— Data in this exercise —
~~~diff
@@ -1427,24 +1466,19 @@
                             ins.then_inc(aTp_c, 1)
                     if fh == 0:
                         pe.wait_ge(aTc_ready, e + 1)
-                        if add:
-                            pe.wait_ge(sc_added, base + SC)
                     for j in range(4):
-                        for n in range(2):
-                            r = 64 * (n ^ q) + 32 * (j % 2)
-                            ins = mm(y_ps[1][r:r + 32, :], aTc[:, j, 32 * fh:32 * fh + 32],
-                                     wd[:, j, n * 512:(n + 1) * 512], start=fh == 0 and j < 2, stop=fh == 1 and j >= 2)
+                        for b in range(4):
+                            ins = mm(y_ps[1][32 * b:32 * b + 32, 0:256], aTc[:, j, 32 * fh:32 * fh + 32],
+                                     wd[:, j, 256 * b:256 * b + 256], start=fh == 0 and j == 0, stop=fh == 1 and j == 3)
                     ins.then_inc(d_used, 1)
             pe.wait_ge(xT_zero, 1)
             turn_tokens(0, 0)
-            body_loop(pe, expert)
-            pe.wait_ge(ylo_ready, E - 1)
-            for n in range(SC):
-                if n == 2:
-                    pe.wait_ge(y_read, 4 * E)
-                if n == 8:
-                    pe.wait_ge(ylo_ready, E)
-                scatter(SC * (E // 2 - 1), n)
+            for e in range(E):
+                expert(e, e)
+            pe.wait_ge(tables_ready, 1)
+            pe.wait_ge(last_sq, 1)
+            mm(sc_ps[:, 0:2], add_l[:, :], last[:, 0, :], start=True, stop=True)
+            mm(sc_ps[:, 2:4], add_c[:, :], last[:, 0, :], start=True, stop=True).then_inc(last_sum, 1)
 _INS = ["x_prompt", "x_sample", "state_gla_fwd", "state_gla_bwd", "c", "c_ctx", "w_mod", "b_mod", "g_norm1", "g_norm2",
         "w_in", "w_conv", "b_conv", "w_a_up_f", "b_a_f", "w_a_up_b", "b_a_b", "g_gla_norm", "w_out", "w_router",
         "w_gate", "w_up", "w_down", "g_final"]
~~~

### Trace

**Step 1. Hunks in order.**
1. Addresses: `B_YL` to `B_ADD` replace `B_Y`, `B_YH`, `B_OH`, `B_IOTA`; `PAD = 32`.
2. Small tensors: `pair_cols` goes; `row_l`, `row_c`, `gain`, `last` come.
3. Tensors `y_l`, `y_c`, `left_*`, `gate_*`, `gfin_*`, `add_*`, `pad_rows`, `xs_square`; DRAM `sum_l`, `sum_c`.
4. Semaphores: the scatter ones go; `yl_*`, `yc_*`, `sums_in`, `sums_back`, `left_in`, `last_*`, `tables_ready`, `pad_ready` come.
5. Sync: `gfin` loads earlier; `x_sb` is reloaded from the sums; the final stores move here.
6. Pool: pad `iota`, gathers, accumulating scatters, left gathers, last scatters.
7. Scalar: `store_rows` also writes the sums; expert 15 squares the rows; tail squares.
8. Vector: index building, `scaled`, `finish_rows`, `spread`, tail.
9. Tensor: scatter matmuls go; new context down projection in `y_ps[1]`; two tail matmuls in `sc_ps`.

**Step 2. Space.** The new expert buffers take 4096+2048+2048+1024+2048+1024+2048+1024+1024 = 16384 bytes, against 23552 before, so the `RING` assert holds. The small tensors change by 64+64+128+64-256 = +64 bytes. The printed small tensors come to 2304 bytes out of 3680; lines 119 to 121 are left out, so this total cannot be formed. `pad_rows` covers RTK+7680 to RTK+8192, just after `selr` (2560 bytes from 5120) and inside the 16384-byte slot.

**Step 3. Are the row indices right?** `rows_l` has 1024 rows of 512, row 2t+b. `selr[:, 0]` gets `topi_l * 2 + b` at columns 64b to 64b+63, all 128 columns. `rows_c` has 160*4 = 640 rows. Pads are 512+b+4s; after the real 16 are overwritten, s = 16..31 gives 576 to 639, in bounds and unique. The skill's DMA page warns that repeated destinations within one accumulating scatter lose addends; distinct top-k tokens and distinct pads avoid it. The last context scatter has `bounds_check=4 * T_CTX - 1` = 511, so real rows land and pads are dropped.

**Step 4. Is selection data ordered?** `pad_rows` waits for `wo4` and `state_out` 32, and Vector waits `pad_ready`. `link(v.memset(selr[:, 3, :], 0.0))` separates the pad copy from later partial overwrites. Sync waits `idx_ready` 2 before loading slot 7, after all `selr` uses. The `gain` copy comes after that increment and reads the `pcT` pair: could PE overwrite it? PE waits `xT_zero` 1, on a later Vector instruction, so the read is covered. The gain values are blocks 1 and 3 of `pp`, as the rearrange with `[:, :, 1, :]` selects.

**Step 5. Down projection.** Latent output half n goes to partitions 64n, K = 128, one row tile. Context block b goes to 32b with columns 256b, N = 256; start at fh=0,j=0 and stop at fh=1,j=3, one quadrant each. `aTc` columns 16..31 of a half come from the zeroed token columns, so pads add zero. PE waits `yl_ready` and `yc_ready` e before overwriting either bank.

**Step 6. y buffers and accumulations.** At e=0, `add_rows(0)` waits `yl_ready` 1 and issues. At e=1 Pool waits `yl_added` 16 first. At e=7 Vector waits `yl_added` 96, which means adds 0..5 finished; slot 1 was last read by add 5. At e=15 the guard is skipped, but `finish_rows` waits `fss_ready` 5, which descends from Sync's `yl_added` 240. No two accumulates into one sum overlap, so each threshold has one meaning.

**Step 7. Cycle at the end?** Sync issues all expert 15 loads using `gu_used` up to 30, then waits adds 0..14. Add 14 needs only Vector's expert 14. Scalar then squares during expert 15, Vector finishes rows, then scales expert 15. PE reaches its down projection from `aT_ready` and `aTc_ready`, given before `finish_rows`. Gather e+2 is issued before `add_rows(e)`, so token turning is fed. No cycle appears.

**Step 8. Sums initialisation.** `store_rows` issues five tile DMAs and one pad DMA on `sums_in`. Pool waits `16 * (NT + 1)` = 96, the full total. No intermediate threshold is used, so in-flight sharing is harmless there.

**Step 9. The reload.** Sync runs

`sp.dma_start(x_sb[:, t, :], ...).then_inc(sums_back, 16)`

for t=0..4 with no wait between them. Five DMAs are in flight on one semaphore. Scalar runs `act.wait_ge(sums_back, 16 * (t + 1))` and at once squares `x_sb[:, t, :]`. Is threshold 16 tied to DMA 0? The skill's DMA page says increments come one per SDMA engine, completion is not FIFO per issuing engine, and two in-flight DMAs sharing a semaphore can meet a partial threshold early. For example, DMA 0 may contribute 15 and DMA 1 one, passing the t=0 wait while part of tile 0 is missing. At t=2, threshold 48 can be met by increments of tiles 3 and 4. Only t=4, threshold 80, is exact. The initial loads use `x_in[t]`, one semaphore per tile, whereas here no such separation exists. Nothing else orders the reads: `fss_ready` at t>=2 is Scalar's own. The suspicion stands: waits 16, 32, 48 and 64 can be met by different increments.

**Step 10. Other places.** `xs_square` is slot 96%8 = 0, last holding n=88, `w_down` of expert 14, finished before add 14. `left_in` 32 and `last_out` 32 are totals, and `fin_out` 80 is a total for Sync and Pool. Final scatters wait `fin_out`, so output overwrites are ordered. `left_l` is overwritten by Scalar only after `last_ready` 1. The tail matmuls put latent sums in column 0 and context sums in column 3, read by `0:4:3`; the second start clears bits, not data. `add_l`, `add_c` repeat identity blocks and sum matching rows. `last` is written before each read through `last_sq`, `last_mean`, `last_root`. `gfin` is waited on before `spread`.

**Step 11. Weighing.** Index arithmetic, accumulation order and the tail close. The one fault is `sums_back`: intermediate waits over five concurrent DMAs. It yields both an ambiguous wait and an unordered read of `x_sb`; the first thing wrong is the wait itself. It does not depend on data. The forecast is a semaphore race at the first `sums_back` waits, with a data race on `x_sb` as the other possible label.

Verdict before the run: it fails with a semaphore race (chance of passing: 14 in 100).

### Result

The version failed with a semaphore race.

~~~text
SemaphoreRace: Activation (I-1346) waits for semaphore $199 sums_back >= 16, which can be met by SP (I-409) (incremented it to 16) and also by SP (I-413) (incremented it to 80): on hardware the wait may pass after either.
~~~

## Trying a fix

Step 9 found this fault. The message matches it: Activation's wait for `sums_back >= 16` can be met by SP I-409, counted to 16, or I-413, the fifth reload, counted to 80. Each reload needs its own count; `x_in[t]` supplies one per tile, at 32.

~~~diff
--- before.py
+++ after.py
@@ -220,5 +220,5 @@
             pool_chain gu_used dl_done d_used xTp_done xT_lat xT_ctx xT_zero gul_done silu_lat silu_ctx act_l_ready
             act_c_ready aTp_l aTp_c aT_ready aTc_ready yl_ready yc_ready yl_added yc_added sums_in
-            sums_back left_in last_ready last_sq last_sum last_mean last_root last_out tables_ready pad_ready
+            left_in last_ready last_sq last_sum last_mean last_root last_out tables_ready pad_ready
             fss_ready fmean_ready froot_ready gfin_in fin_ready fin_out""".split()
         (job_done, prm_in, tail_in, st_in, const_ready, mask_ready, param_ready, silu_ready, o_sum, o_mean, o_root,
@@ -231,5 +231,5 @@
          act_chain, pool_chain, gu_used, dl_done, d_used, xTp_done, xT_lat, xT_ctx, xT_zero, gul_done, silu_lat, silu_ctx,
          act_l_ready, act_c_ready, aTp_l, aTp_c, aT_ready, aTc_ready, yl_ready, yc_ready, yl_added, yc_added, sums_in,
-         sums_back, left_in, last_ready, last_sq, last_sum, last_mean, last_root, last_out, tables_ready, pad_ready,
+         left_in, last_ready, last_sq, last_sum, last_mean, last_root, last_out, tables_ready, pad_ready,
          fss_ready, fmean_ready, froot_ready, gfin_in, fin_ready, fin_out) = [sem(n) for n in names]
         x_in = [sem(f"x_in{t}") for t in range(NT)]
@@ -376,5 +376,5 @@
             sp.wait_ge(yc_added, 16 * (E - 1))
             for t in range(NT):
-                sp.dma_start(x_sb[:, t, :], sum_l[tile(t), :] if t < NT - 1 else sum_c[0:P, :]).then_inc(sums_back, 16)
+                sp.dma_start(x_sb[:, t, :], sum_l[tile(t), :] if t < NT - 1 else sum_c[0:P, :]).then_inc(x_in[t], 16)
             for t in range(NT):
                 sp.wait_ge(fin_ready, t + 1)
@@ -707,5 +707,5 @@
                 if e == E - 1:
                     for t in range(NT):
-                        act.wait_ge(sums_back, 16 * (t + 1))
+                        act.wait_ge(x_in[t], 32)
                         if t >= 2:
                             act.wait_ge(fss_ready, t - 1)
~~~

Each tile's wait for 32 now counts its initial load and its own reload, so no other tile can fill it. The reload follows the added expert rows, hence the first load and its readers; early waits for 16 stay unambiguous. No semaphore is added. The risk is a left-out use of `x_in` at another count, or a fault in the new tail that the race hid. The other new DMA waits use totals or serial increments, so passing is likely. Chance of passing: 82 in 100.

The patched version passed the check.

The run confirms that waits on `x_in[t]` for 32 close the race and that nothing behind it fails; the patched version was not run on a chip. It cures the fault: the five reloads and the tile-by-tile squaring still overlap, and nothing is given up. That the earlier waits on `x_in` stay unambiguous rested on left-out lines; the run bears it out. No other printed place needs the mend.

— Exercise goal —
Look above for the line holding "6. Pool: pad". Print it and every line after it, exactly, through the line holding "the 16384-byte slot.".

— Exercise result —
6. Pool: pad `iota`, gathers, accumulating scatters, left gathers, last scatters.
7. Scalar: `store_rows` also writes the sums; expert 15 squares the rows; tail squares.
8. Vector: index building, `scaled`, `finish_rows`, `spread`, tail.
9. Tensor: scatter matmuls go; new context down projection in `y_ps[1]`; two tail matmuls in `sc_ps`.

**Step 2. Space.** The new expert buffers take 4096+2048+2048+1024+2048+1024+2048+1024+1024 = 16384 bytes, against 23552 before, so the `RING` assert holds. The small tensors change by 64+64+128+64-256 = +64 bytes. The printed small tensors come to 2304 bytes out of 3680; lines 119 to 121 are left out, so this total cannot be formed. `pad_rows` covers RTK+7680 to RTK+8192, just after `selr` (2560 bytes from 5120) and inside the 16384-byte slot.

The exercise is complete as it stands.